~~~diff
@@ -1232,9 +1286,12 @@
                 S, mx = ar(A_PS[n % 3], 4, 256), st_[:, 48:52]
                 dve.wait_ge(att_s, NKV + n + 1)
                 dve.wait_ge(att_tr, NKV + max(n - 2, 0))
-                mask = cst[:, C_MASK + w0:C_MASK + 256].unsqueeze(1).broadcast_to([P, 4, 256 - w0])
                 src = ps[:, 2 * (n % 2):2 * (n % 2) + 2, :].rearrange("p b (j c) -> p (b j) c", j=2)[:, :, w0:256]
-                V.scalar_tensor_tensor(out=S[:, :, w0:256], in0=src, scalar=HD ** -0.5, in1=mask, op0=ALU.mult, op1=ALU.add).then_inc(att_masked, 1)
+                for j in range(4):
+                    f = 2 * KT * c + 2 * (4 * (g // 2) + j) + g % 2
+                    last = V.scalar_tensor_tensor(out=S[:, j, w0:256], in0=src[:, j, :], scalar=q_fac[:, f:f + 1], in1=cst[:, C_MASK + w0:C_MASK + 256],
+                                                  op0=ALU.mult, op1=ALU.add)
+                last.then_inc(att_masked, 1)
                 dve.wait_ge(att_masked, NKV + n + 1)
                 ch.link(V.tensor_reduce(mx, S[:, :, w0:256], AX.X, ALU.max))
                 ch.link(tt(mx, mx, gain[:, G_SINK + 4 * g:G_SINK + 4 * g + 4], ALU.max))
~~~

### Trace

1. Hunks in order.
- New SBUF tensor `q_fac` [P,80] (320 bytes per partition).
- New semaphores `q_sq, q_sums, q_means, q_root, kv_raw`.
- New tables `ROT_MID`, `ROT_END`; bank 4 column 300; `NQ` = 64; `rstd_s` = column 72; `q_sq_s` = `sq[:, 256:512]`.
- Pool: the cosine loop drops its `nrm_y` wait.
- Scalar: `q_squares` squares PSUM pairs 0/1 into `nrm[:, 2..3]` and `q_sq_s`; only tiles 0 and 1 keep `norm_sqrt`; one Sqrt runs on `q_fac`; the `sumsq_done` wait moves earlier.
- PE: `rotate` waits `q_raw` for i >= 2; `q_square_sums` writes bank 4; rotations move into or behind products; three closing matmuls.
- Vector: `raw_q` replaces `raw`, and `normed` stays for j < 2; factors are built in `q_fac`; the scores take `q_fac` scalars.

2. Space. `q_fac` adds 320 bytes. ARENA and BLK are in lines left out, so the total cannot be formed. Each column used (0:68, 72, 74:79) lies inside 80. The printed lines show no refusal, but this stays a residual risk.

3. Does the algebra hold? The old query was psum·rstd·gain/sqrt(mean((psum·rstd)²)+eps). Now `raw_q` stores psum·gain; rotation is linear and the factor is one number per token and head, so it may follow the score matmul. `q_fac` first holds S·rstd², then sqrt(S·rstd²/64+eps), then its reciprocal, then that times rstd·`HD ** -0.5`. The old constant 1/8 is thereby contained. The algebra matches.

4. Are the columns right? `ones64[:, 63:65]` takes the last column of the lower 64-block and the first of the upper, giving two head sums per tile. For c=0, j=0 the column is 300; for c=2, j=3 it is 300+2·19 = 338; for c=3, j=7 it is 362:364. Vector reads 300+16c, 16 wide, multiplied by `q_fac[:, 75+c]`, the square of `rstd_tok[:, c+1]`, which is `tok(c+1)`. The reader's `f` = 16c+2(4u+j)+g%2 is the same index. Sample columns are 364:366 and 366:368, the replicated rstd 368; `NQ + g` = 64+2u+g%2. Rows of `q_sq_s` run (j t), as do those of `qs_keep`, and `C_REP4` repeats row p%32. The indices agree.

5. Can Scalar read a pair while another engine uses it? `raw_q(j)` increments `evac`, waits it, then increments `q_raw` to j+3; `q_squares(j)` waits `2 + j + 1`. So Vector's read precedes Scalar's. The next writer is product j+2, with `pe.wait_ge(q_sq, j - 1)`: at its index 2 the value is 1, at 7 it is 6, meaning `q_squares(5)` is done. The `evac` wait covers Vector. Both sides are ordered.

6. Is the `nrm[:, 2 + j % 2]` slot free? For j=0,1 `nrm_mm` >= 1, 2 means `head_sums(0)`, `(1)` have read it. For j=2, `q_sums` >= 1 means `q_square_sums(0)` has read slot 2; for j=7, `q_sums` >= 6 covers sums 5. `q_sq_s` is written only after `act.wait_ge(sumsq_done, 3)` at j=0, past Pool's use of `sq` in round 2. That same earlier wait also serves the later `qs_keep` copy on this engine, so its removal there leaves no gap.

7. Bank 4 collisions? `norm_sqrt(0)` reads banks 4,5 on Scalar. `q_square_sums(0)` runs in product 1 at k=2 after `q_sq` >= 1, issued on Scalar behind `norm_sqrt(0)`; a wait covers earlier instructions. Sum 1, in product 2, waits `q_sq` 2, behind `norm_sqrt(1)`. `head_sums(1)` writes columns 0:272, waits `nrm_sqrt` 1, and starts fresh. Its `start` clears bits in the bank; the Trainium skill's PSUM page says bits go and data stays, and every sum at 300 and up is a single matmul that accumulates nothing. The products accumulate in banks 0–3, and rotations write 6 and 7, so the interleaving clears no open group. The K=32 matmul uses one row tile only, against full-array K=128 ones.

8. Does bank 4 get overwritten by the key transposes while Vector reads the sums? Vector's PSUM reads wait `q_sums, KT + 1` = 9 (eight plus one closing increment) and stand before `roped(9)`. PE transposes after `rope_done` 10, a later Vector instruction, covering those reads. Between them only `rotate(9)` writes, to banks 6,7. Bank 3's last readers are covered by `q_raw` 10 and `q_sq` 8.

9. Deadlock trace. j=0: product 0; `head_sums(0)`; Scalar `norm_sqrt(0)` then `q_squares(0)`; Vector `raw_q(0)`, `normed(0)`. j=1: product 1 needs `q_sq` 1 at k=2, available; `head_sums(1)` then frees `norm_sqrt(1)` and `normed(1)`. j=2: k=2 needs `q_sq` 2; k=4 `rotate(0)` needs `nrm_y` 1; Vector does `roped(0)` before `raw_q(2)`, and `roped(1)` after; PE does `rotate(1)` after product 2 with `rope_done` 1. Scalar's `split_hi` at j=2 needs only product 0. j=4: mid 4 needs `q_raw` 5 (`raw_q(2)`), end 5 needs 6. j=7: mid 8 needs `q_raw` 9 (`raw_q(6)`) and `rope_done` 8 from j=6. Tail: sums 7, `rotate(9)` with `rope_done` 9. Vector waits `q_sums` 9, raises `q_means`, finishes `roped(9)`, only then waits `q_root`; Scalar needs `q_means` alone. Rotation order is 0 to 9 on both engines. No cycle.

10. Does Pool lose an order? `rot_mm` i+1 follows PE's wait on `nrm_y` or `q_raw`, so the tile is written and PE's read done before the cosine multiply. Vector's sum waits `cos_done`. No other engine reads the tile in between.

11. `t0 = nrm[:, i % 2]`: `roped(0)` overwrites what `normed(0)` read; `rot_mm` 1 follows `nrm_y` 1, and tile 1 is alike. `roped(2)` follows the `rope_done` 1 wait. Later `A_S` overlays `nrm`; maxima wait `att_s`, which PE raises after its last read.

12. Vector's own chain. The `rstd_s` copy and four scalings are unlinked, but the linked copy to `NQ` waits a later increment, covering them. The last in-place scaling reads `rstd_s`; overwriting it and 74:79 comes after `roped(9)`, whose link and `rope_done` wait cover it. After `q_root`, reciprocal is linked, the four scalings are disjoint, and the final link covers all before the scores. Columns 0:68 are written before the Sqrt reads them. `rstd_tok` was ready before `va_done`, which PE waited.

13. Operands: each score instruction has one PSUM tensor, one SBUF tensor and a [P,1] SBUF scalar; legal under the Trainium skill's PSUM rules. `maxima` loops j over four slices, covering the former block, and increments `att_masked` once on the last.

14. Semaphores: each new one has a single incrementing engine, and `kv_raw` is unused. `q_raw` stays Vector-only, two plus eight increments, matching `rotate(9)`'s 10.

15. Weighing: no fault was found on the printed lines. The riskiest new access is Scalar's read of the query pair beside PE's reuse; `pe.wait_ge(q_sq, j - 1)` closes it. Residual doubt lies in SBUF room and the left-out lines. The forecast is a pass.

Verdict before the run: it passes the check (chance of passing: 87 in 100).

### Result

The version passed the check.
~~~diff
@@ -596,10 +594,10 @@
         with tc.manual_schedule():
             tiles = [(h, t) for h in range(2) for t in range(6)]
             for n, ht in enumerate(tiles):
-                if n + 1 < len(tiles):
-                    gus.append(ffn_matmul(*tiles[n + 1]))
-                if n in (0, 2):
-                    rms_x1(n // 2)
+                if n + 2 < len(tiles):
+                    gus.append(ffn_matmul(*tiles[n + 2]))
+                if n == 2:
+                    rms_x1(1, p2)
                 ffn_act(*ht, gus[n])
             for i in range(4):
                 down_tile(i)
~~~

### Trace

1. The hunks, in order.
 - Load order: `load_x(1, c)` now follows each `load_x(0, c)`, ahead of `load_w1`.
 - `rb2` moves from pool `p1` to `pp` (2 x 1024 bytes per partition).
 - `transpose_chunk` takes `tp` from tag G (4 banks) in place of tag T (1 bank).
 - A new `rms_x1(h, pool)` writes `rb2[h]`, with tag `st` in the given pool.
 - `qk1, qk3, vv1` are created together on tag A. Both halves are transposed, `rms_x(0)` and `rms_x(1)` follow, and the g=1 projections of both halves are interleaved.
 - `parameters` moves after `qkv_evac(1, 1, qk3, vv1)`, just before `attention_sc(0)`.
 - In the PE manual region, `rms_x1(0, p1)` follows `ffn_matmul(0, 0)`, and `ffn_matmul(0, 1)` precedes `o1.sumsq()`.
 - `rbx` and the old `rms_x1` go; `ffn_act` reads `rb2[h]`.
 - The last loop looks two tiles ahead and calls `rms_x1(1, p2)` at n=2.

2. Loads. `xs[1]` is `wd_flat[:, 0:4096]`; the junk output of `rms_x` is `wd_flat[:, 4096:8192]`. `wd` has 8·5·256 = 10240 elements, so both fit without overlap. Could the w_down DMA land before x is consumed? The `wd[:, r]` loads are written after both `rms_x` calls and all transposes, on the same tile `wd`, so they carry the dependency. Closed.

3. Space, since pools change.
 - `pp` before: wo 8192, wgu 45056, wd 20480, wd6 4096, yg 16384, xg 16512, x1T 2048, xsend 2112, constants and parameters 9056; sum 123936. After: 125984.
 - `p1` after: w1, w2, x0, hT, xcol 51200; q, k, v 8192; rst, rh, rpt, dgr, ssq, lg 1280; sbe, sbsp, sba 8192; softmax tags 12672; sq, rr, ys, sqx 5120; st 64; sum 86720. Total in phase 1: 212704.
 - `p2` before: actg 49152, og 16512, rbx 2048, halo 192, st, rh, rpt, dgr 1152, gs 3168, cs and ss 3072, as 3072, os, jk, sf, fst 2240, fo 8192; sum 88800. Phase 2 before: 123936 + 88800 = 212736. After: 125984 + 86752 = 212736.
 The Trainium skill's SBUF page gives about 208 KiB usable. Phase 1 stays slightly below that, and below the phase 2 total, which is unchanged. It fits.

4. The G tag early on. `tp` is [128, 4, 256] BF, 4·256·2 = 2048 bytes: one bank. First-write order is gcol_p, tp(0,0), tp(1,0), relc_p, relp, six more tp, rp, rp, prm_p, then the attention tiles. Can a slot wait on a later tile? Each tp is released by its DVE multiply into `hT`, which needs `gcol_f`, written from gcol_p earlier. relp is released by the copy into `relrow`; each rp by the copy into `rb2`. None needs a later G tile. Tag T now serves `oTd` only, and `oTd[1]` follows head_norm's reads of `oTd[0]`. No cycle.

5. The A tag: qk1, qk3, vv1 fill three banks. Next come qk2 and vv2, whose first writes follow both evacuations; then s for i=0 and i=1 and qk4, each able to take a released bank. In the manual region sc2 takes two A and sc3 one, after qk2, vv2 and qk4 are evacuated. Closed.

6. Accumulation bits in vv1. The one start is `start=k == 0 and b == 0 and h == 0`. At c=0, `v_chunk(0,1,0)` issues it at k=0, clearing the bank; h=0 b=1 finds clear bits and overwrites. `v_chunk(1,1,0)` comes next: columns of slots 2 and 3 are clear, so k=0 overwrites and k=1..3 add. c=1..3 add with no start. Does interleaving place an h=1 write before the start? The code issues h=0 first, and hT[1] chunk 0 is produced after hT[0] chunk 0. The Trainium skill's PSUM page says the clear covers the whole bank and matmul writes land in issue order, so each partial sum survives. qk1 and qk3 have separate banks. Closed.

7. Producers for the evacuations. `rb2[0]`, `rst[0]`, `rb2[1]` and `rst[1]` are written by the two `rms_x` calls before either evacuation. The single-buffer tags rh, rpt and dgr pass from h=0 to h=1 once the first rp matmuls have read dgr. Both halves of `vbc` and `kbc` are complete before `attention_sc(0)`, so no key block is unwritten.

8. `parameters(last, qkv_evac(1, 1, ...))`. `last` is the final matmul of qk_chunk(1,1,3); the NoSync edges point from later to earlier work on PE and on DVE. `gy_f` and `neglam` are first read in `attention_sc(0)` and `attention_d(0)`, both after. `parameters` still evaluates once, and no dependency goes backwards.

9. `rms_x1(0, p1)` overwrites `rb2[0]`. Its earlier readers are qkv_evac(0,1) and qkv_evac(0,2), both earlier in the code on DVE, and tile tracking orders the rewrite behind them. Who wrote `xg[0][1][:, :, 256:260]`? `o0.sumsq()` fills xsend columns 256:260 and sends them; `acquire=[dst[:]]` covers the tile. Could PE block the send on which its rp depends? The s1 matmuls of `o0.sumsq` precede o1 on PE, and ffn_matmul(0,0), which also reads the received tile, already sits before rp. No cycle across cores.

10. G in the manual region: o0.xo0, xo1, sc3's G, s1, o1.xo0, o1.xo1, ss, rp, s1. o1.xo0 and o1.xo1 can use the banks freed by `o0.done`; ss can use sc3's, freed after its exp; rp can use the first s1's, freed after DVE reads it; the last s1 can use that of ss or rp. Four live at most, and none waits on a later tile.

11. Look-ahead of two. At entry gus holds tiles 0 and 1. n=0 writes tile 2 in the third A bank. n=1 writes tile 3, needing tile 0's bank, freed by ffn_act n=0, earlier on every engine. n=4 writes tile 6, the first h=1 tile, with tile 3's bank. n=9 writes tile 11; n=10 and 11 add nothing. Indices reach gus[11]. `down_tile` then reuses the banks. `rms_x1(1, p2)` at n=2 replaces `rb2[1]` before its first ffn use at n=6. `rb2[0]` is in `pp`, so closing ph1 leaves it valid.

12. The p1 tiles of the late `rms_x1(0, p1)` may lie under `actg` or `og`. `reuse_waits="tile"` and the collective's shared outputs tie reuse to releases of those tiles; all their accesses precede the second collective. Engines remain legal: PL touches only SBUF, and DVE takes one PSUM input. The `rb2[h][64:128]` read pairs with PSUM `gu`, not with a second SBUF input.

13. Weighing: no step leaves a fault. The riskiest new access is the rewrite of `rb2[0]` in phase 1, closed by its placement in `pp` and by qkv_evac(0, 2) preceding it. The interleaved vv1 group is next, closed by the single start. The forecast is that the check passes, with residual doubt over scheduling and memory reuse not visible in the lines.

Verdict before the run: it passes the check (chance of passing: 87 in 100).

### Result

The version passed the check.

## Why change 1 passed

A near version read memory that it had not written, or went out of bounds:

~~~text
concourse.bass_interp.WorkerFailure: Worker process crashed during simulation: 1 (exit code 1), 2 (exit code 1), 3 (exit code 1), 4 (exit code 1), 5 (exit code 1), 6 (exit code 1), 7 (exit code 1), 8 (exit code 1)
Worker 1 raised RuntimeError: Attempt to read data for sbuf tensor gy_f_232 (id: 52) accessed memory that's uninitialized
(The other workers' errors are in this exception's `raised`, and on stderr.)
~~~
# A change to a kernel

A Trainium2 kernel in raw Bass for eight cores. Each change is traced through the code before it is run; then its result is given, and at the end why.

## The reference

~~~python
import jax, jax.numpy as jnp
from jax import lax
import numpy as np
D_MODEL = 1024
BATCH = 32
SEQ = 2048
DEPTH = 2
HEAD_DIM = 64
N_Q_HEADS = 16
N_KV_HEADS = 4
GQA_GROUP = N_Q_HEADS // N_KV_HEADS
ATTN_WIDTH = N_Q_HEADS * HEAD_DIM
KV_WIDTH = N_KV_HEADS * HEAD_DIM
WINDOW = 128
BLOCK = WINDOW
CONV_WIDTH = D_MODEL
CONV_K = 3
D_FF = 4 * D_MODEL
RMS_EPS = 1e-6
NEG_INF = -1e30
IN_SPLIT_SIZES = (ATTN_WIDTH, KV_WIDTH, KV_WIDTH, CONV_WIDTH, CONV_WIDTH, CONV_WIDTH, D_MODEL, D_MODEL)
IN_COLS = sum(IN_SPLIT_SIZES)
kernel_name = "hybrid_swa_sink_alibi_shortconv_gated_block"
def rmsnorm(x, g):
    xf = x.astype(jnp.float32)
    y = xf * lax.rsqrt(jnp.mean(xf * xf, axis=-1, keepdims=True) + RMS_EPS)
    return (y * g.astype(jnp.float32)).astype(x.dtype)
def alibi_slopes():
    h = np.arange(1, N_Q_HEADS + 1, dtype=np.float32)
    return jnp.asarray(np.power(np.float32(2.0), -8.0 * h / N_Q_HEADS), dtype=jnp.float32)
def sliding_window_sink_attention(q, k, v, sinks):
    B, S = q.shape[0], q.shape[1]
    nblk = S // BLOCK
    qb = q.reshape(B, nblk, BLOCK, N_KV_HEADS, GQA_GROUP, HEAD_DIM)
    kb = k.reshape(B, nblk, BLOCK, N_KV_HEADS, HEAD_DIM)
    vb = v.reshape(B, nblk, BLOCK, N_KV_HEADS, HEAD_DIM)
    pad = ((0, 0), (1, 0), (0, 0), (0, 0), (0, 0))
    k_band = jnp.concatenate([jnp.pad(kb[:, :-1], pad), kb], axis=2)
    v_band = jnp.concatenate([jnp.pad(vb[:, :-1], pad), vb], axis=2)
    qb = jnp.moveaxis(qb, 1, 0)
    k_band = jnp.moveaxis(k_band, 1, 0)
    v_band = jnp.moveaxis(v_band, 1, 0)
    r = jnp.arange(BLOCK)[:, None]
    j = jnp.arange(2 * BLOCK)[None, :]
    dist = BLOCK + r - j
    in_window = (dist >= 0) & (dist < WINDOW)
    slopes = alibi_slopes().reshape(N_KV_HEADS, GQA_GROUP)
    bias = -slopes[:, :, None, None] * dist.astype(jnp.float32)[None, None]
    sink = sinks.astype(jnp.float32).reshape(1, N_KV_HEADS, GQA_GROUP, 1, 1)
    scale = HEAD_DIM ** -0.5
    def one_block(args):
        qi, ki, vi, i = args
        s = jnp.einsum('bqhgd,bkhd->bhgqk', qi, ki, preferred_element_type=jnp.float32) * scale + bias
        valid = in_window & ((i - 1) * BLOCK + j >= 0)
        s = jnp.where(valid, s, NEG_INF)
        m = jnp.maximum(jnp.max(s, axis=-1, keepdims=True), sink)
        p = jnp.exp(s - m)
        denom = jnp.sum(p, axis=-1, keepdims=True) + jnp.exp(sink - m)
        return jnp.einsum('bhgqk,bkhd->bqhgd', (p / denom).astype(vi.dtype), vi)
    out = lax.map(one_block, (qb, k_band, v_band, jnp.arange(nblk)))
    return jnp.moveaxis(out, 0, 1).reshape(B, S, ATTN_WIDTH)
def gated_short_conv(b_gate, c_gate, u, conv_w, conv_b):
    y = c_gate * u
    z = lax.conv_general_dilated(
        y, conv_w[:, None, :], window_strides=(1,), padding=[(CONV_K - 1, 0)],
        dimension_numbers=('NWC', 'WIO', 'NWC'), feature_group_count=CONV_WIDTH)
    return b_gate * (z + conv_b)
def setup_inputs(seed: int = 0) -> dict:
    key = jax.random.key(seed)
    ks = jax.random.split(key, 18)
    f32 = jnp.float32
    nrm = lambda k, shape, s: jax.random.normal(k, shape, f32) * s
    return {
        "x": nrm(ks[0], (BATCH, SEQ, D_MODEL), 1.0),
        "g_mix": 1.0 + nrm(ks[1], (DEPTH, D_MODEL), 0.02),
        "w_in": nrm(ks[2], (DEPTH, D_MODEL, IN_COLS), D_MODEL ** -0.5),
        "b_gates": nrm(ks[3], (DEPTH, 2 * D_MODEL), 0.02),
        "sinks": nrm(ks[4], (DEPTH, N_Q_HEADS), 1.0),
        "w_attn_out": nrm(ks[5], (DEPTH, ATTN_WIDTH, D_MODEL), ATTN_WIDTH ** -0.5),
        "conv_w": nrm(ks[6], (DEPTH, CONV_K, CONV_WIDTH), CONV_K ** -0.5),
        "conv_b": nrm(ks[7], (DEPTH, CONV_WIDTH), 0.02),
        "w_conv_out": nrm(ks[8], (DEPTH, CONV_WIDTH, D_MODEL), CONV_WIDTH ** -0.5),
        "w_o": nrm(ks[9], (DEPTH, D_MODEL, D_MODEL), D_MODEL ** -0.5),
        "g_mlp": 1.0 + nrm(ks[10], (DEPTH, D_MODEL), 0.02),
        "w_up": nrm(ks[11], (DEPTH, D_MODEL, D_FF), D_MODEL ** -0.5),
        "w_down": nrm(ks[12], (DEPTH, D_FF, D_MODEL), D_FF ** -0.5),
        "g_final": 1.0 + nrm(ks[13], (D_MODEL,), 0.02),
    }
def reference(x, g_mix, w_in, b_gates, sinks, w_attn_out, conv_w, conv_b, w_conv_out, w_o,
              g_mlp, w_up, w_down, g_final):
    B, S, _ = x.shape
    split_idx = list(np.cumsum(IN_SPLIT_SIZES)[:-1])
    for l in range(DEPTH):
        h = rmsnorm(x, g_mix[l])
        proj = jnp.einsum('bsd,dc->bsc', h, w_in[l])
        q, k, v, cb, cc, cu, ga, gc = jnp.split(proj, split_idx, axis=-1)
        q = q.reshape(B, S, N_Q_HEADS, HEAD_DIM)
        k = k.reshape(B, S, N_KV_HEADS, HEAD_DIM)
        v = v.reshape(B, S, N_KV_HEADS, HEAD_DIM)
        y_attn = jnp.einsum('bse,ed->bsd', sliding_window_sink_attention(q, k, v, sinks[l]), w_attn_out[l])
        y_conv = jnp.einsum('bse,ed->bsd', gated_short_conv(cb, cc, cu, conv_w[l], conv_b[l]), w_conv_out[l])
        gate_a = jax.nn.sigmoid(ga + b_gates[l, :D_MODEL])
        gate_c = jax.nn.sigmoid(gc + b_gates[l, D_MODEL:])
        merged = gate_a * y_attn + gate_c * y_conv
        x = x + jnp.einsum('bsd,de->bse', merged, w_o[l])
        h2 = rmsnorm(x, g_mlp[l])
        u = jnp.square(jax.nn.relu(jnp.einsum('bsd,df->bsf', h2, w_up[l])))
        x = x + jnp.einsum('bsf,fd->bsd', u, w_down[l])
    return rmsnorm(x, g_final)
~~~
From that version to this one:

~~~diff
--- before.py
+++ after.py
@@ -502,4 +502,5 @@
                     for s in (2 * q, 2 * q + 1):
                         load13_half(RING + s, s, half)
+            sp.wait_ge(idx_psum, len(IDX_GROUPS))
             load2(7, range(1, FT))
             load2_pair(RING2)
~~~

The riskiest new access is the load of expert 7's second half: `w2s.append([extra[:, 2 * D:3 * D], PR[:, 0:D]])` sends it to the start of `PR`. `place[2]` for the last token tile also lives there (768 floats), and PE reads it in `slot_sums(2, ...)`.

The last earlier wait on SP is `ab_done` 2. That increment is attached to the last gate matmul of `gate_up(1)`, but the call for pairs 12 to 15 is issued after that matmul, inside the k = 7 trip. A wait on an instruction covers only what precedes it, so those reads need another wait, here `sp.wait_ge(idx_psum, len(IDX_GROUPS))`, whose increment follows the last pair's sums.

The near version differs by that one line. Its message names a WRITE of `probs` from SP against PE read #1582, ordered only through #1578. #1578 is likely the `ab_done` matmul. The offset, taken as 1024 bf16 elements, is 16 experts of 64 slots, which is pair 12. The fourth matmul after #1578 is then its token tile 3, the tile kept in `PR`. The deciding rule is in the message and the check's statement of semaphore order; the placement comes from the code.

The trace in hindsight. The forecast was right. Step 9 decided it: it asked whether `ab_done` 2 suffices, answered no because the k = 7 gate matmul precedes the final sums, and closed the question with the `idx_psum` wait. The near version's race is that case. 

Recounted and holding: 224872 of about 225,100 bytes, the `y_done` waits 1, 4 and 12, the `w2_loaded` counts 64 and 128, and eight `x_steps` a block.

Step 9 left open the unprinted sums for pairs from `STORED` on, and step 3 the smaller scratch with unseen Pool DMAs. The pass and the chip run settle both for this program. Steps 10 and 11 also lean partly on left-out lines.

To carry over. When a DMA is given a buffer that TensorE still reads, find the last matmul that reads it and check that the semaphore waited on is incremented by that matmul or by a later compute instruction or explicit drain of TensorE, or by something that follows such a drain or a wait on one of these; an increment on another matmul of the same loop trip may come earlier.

About this task
Where in the records above does the word "region" appear? Copy each line that holds it.

Response
 - In the PE manual region, `rms_x1(0, p1)` follows `ffn_matmul(0, 0)`, and `ffn_matmul(0, 1)` precedes `o1.sumsq()`.
5. The A tag: qk1, qk3, vv1 fill three banks. Next come qk2 and vv2, whose first writes follow both evacuations; then s for i=0 and i=1 and qk4, each able to take a released bank. In the manual region sc2 takes two A and sc3 one, after qk2, vv2 and qk4 are evacuated. Closed.
10. G in the manual region: o0.xo0, xo1, sc3's G, s1, o1.xo0, o1.xo1, ss, rp, s1. o1.xo0 and o1.xo1 can use the banks freed by `o0.done`; ss can use sc3's, freed after its exp; rp can use the first s1's, freed after DVE reads it; the last s1 can use that of ss or rp. Four live at most, and none waits on a later tile.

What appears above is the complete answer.